● TASK DIRECTIONS
Your answer must consist of one number: how many lines in the records contain "counts".

[Extracted data entries]
((

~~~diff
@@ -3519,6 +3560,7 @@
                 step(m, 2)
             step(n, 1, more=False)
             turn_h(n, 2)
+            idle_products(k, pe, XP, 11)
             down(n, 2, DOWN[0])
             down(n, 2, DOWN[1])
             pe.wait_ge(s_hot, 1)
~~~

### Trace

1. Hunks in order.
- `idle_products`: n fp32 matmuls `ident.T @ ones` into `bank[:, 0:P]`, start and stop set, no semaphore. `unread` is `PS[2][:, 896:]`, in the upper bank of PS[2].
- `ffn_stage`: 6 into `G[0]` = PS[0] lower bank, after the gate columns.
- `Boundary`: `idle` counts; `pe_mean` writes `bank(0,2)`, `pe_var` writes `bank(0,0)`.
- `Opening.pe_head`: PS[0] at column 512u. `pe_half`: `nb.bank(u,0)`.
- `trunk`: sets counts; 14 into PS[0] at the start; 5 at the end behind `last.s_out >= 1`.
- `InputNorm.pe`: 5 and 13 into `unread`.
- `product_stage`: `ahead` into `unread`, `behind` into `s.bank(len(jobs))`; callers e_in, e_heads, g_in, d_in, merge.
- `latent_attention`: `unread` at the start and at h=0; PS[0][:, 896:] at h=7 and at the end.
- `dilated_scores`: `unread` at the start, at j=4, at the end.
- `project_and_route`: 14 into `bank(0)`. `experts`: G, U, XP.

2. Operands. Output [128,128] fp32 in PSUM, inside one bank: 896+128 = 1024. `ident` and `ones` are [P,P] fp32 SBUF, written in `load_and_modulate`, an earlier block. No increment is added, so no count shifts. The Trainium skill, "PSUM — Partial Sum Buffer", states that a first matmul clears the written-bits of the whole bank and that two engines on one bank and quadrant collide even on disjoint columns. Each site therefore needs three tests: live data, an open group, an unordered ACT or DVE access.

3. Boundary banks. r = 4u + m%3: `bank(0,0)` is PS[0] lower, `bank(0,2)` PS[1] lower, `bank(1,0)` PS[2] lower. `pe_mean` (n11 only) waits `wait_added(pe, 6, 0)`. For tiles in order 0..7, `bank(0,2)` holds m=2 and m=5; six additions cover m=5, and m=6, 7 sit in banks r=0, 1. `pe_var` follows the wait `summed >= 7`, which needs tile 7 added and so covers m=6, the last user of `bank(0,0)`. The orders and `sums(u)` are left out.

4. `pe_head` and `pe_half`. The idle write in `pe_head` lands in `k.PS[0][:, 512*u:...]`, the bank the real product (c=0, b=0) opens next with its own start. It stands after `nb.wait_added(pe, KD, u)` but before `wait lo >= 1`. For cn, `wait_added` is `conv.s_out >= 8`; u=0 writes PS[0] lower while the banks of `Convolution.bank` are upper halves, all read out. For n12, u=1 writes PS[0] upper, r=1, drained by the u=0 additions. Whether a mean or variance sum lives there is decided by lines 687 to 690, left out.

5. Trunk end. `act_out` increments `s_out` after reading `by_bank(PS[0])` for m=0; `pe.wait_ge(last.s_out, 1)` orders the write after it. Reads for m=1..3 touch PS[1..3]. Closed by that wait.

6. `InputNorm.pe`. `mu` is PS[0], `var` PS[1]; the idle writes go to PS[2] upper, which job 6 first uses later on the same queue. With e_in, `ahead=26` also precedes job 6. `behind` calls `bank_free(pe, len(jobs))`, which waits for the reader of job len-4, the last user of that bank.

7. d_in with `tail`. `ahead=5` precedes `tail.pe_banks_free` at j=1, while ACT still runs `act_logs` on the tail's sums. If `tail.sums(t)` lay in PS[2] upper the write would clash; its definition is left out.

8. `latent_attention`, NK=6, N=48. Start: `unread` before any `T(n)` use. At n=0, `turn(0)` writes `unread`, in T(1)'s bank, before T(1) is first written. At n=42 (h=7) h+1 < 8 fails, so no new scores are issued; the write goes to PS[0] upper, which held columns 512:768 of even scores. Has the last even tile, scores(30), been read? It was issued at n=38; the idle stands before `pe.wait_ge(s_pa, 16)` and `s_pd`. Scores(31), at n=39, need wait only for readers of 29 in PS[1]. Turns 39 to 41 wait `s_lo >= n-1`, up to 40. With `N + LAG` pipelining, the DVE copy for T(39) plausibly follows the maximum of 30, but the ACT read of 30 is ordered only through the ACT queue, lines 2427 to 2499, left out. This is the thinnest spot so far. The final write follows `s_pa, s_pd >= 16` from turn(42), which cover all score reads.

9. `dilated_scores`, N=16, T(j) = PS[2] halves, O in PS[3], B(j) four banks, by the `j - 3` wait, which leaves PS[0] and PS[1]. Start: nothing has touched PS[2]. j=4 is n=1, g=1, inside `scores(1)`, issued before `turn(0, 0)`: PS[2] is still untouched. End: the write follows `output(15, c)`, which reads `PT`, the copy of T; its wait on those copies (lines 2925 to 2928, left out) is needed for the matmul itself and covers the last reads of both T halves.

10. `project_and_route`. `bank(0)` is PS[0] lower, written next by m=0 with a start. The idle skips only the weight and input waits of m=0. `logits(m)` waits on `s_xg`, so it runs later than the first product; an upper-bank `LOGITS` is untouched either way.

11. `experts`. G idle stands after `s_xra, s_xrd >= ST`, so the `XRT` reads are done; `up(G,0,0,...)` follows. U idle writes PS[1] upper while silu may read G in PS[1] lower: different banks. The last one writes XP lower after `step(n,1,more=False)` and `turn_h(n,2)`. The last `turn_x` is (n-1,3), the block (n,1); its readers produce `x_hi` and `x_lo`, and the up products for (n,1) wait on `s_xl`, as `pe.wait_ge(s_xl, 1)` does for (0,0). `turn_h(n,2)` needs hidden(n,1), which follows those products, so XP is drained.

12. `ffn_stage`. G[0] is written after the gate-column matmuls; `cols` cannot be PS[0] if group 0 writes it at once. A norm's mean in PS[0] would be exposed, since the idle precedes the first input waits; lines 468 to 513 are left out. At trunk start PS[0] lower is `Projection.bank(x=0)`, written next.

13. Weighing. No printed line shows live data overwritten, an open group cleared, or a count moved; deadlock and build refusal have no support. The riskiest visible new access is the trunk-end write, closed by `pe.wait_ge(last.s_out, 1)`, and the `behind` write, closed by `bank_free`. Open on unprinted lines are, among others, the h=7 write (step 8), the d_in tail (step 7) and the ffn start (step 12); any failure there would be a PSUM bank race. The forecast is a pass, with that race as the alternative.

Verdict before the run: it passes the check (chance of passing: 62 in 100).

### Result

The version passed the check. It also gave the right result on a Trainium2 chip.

))

● ANSWER FOR THE TASK
2